Stored dataset items:
____
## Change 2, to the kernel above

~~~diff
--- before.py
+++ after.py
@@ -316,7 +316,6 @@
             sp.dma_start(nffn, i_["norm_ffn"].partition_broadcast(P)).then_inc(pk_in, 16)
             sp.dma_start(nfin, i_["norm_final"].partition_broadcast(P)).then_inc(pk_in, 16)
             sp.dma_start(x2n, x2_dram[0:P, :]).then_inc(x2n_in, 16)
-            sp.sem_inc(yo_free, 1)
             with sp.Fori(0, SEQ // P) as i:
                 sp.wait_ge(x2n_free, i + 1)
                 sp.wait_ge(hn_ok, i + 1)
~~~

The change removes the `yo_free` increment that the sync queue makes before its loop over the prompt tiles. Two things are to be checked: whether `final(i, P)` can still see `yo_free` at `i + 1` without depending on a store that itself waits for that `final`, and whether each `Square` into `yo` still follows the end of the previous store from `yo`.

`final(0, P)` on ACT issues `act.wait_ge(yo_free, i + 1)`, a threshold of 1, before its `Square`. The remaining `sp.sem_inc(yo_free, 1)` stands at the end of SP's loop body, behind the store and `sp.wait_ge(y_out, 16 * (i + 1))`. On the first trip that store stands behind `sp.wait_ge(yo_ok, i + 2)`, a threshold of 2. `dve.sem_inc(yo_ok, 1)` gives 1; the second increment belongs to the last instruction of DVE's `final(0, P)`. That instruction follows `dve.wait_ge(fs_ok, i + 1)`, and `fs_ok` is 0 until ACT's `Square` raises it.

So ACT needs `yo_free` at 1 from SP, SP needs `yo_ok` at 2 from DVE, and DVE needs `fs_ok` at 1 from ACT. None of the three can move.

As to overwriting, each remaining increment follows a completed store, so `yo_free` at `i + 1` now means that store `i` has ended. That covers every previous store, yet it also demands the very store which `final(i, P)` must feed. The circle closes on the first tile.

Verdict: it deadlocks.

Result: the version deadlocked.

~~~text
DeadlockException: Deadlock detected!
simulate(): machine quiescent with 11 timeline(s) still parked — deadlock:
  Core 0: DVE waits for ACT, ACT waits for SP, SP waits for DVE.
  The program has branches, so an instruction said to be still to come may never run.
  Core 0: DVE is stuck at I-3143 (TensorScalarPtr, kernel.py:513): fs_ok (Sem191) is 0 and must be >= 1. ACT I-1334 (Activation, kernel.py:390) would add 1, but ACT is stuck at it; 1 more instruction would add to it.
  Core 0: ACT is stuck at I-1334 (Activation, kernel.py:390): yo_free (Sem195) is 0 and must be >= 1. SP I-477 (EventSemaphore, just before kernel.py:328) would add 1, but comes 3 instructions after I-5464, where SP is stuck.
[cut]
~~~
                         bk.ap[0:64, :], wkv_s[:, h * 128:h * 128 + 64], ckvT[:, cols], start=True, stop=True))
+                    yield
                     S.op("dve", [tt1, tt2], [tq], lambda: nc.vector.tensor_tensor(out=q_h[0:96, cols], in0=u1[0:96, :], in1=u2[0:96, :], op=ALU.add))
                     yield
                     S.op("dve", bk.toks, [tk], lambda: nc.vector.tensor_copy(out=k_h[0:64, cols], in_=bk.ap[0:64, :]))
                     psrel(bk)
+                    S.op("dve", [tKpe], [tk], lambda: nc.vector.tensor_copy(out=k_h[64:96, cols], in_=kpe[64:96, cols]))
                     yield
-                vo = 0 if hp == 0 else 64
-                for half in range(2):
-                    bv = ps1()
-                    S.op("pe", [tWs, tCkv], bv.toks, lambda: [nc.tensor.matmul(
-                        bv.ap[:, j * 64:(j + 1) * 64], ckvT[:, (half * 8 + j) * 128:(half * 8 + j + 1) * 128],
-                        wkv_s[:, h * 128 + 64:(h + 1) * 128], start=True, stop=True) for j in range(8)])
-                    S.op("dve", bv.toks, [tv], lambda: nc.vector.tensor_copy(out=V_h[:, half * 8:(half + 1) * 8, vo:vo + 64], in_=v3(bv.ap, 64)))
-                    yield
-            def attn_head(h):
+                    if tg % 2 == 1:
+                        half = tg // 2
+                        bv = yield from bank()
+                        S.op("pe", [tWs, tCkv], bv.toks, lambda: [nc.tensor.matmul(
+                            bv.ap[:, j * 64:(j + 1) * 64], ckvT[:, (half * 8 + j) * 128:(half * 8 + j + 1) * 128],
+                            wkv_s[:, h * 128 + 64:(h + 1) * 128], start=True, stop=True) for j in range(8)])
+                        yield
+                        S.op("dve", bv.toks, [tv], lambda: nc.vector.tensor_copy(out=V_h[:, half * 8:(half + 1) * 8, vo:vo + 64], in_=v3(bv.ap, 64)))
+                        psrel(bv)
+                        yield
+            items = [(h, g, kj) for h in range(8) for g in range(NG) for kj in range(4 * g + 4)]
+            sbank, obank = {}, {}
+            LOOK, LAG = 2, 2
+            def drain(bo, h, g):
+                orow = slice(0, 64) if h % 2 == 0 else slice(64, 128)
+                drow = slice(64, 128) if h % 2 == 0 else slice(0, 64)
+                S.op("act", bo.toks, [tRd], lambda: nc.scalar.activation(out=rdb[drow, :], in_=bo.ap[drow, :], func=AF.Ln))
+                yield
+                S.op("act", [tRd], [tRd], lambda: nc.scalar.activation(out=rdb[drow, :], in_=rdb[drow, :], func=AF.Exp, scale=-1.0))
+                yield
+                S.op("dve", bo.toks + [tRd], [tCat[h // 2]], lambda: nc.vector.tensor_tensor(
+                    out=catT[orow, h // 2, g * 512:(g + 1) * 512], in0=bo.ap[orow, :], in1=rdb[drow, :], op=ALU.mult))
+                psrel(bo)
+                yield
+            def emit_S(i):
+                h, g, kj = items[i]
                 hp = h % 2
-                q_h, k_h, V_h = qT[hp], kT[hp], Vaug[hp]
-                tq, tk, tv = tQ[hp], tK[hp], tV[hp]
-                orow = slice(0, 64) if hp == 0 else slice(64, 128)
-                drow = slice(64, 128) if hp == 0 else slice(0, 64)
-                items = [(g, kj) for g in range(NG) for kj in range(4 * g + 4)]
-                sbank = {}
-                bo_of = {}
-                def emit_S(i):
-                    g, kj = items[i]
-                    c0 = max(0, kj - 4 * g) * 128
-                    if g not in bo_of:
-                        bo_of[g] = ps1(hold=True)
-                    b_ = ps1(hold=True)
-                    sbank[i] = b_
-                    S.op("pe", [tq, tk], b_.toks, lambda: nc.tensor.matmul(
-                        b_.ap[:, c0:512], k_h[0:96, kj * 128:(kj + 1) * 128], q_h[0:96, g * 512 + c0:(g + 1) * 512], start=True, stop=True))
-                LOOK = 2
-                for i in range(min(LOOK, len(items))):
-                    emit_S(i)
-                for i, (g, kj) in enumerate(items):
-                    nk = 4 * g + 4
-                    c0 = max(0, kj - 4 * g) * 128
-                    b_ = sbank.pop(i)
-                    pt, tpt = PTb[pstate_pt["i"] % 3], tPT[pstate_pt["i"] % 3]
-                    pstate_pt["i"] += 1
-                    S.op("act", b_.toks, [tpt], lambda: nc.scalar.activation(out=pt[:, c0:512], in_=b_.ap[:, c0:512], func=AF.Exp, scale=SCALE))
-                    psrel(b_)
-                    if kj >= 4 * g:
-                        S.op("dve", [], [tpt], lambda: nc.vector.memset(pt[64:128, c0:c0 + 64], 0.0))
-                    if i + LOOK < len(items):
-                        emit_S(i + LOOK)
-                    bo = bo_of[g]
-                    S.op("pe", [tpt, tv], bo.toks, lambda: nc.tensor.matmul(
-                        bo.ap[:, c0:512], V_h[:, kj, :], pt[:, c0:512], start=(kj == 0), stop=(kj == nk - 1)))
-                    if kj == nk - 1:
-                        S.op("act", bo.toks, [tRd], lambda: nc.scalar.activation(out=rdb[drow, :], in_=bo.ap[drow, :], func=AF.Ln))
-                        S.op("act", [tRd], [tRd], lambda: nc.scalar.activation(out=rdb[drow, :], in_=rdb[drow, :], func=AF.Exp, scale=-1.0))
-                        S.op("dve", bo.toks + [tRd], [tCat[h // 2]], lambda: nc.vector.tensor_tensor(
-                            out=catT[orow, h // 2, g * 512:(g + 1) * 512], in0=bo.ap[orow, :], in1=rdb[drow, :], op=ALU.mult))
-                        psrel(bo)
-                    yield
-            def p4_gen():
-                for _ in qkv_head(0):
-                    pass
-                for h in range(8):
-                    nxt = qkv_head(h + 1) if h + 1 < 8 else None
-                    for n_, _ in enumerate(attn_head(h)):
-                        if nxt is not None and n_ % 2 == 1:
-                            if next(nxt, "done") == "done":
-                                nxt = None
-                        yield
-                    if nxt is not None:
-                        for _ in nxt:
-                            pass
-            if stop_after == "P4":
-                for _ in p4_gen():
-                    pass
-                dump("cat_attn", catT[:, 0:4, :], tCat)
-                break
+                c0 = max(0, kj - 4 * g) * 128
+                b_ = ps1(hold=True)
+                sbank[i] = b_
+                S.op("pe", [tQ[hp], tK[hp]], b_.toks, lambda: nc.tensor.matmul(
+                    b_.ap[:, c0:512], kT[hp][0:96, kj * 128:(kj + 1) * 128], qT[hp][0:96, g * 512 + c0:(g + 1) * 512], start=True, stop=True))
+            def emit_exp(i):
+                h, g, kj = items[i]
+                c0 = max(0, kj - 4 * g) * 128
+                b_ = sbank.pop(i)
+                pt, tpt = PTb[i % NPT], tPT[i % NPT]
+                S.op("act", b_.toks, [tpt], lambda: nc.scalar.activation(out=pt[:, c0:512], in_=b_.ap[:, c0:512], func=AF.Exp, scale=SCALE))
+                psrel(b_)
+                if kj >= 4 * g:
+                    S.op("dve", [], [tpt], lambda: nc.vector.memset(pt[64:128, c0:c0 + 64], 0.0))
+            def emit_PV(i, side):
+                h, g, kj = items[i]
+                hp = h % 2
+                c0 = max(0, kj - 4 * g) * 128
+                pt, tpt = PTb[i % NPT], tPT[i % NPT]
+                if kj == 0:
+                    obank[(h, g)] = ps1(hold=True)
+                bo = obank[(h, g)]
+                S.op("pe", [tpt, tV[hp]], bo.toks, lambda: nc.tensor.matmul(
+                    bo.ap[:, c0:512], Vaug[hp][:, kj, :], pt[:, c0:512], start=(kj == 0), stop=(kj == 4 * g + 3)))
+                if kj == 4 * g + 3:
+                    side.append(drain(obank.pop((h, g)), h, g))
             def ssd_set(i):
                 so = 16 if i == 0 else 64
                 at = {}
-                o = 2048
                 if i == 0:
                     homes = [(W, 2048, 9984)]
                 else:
____
The lines from the one with "so = 16 if i == 0 else 64" through the end of the data above are to be set down exactly, with both boundary lines included and no other lines.

                 so = 16 if i == 0 else 64
                 at = {}
-                o = 2048
                 if i == 0:
                     homes = [(W, 2048, 9984)]
                 else:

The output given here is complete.